#### To do:
From the first line of the data below, copy each line up to the one containing "This agrees with", and include that line too.

#### Available records:
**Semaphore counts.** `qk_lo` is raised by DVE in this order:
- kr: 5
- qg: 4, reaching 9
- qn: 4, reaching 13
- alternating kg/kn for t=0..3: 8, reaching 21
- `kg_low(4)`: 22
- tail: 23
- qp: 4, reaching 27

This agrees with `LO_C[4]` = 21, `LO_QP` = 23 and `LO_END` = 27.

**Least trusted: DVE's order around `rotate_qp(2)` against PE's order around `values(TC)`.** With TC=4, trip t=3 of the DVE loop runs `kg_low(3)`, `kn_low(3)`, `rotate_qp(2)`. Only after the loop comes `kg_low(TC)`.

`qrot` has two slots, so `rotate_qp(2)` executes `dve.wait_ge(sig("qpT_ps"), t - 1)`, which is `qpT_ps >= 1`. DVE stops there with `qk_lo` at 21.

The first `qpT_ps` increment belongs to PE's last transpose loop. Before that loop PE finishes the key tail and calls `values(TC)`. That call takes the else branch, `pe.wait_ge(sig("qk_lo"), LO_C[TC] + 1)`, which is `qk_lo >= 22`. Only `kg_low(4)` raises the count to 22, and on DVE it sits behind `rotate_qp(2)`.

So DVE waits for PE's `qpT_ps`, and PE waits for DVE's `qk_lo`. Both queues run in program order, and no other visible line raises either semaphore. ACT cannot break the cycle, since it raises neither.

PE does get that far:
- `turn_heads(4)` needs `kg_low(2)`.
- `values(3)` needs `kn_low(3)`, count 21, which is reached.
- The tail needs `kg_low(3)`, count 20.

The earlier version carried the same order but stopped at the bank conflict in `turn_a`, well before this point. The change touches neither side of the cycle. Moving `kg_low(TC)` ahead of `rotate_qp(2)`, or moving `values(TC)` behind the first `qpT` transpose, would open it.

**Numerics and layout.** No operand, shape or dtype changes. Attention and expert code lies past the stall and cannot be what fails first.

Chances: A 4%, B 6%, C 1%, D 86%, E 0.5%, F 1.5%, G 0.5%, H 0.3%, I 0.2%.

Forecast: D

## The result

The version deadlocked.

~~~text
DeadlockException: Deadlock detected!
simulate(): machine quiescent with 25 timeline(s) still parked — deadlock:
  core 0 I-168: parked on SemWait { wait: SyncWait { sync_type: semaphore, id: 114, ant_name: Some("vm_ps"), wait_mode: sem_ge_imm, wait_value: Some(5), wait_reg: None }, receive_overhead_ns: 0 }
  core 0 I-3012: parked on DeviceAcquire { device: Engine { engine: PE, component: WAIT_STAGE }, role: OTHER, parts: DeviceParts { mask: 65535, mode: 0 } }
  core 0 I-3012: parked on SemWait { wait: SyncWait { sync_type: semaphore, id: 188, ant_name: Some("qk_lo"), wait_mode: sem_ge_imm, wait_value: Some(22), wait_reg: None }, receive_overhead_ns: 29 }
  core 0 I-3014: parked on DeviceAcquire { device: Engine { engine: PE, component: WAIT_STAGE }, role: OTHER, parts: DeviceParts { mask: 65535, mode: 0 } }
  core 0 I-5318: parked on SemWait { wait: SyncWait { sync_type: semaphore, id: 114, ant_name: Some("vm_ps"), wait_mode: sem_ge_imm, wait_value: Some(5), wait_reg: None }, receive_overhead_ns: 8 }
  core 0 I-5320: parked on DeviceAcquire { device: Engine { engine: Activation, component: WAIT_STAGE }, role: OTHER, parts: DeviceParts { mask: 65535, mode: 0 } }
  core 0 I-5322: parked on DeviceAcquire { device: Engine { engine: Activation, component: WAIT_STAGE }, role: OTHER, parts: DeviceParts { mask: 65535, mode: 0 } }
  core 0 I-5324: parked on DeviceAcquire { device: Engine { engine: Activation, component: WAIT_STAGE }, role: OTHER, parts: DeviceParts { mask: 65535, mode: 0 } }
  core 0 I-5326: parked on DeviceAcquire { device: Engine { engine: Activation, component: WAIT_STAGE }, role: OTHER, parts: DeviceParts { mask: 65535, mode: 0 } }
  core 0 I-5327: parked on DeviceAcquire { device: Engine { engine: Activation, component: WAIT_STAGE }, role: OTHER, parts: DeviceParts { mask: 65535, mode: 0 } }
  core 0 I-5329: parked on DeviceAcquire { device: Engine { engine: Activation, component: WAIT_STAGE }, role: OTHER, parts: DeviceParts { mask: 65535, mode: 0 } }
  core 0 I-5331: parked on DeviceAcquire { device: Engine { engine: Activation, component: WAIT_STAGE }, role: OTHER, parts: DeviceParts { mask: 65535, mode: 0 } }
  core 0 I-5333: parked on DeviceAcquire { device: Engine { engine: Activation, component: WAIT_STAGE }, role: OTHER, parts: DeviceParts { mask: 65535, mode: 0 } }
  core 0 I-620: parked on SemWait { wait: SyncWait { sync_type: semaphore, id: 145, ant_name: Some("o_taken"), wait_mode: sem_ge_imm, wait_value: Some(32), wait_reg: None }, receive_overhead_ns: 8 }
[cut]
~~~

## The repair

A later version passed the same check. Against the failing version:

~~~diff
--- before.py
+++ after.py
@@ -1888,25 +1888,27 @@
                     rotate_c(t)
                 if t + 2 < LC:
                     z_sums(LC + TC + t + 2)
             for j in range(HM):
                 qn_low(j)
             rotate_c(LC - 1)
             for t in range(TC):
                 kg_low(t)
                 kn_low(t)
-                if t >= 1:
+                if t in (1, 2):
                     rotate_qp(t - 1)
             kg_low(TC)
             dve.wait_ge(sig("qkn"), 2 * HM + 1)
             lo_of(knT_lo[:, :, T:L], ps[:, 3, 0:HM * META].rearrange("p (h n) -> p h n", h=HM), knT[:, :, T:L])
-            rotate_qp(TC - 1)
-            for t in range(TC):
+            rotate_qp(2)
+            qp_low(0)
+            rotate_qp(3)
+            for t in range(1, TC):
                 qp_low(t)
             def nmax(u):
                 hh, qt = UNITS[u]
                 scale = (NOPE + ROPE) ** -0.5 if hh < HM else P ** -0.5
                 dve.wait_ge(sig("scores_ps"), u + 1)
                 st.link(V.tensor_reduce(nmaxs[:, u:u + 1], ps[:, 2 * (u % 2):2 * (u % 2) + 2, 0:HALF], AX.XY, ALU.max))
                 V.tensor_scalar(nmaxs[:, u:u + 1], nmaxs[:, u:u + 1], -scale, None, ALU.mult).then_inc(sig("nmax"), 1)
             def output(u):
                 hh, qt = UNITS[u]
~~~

#### Response:
**Semaphore counts.** `qk_lo` is raised by DVE in this order:
- kr: 5
- qg: 4, reaching 9
- qn: 4, reaching 13
- alternating kg/kn for t=0..3: 8, reaching 21
- `kg_low(4)`: 22
- tail: 23
- qp: 4, reaching 27

This agrees with `LO_C[4]` = 21, `LO_QP` = 23 and `LO_END` = 27.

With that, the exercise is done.